→ Exercise: Copy every line of the records below that holds the word "scale".

→ Input records:
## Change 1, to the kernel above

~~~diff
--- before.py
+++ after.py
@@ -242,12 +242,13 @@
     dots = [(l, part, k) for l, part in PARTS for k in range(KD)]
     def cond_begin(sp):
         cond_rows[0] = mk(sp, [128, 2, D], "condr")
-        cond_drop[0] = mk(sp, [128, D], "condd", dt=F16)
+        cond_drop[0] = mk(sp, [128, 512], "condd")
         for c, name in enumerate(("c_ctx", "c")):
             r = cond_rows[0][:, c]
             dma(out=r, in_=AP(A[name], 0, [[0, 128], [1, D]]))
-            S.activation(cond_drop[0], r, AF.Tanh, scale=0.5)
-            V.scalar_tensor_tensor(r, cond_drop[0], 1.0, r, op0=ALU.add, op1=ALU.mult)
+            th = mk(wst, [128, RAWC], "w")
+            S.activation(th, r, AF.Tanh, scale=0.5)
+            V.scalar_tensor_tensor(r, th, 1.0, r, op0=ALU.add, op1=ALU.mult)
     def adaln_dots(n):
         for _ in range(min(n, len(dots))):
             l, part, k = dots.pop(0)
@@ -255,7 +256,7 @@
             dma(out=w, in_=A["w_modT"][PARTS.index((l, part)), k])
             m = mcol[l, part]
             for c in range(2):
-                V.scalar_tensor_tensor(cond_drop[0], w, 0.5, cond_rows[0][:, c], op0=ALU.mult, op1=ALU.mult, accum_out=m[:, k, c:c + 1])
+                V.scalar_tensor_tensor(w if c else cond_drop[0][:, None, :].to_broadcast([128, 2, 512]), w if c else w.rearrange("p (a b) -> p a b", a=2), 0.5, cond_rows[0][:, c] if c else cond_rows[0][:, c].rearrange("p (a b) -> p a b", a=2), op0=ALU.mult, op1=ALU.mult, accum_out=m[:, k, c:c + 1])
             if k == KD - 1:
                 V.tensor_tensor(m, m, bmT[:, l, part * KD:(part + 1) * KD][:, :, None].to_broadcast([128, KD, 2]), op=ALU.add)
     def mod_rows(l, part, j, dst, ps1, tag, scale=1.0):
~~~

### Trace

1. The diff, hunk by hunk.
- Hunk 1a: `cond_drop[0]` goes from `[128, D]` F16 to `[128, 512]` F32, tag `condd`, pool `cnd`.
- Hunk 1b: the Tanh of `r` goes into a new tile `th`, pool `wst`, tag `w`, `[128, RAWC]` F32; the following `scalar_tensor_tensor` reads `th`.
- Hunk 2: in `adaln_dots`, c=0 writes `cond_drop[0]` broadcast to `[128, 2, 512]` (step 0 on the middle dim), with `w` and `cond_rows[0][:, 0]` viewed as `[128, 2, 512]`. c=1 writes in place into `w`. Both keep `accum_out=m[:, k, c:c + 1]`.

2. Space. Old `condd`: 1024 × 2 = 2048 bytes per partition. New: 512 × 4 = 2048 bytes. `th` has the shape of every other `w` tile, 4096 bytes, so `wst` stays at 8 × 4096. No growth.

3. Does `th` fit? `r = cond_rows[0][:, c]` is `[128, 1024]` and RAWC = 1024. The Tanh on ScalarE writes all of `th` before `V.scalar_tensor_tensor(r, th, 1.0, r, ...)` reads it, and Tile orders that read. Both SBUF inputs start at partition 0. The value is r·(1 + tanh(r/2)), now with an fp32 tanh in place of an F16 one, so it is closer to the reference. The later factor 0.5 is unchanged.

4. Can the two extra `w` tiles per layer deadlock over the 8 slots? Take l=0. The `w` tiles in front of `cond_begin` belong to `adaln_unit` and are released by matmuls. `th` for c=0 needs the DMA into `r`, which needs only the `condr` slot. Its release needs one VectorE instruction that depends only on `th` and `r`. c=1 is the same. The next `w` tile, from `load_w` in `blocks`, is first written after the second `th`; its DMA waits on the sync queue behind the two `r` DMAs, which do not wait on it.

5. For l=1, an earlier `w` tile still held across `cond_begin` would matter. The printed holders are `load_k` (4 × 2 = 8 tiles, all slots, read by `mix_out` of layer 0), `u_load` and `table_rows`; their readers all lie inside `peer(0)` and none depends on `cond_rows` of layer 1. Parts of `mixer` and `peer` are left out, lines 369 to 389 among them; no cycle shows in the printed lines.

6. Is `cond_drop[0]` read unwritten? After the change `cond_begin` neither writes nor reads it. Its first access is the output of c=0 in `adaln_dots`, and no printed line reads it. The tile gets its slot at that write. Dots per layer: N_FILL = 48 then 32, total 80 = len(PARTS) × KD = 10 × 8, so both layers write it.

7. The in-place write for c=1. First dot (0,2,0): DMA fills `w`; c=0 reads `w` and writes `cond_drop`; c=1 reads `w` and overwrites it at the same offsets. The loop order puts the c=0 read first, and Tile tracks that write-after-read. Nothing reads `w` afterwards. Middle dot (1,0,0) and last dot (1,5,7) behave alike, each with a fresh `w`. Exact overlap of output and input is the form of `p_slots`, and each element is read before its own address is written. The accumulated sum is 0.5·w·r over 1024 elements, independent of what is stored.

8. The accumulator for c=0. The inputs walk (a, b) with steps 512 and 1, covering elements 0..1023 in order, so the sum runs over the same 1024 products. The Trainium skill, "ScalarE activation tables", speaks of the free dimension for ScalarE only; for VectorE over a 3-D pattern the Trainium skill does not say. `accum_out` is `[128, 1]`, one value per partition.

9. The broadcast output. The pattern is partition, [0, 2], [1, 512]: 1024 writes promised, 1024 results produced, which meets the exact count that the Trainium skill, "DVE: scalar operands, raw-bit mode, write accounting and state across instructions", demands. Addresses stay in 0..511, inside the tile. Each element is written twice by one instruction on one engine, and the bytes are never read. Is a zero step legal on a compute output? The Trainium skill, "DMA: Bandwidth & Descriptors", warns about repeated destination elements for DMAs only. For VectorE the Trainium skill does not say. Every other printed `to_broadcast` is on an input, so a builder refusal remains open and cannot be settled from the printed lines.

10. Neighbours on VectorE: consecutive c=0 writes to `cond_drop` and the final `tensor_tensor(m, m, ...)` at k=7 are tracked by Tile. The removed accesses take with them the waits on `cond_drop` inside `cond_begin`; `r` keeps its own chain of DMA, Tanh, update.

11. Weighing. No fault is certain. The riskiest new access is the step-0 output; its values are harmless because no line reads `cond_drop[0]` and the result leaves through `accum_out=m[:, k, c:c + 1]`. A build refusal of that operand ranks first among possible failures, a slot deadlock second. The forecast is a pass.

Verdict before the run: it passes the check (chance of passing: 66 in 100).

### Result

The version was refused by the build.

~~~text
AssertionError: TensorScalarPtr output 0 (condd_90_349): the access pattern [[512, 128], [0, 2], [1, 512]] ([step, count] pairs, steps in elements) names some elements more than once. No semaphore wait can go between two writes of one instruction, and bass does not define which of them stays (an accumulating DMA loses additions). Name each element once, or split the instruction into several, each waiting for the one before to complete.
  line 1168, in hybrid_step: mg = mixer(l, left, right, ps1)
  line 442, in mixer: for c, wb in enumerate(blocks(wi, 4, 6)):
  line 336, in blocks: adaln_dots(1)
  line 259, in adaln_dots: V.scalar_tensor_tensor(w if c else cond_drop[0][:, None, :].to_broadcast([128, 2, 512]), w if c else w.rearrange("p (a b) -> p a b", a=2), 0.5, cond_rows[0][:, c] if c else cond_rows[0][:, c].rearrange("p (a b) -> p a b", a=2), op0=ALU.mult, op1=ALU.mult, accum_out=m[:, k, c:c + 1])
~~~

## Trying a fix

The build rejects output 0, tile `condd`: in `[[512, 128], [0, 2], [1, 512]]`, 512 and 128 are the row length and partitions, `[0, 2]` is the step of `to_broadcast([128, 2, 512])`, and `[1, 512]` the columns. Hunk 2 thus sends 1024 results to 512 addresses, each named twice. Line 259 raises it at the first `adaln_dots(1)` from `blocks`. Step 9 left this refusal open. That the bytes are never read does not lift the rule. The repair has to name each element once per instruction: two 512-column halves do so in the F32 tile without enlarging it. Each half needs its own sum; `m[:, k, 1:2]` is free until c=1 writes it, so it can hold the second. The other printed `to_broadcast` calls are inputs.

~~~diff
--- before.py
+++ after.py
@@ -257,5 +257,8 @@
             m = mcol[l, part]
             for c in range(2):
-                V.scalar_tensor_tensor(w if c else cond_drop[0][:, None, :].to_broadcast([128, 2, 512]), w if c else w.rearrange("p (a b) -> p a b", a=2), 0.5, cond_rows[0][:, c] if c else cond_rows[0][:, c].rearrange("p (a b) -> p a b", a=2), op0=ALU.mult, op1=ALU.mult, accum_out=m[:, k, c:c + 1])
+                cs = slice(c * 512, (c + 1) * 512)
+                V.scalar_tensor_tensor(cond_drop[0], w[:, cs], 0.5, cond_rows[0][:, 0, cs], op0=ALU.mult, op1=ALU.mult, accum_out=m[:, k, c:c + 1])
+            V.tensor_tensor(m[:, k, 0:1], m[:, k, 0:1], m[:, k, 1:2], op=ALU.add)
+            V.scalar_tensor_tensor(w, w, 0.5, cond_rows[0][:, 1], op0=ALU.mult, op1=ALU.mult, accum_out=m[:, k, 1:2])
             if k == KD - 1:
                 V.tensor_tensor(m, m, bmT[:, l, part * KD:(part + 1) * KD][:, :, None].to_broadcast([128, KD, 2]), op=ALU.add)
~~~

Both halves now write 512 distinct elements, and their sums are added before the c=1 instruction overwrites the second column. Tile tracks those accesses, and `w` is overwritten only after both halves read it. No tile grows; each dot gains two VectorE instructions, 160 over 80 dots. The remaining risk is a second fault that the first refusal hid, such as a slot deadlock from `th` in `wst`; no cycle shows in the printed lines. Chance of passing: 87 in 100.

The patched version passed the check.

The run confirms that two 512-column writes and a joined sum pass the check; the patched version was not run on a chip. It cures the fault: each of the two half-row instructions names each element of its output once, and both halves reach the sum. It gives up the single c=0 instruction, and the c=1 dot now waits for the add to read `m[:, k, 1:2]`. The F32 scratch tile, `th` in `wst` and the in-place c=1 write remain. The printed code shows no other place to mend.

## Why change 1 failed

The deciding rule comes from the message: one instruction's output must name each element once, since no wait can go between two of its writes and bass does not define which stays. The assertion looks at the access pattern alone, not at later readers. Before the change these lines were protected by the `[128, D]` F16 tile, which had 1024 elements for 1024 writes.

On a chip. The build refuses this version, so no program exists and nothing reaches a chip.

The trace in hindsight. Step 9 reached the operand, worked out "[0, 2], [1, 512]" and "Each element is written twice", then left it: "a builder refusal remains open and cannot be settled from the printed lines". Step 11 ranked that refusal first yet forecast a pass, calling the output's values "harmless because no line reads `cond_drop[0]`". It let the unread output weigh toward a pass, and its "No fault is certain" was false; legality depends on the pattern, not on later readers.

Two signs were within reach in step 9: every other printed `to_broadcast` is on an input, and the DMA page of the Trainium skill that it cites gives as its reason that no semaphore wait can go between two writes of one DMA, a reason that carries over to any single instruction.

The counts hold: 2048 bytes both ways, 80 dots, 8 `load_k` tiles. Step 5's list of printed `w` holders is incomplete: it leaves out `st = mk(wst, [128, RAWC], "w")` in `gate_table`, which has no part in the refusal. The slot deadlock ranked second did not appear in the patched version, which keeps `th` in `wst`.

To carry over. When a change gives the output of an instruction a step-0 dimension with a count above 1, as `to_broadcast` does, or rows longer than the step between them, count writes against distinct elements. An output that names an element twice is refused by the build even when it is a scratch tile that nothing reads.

→ Expected output:
-            S.activation(cond_drop[0], r, AF.Tanh, scale=0.5)
+            S.activation(th, r, AF.Tanh, scale=0.5)
     def mod_rows(l, part, j, dst, ps1, tag, scale=1.0):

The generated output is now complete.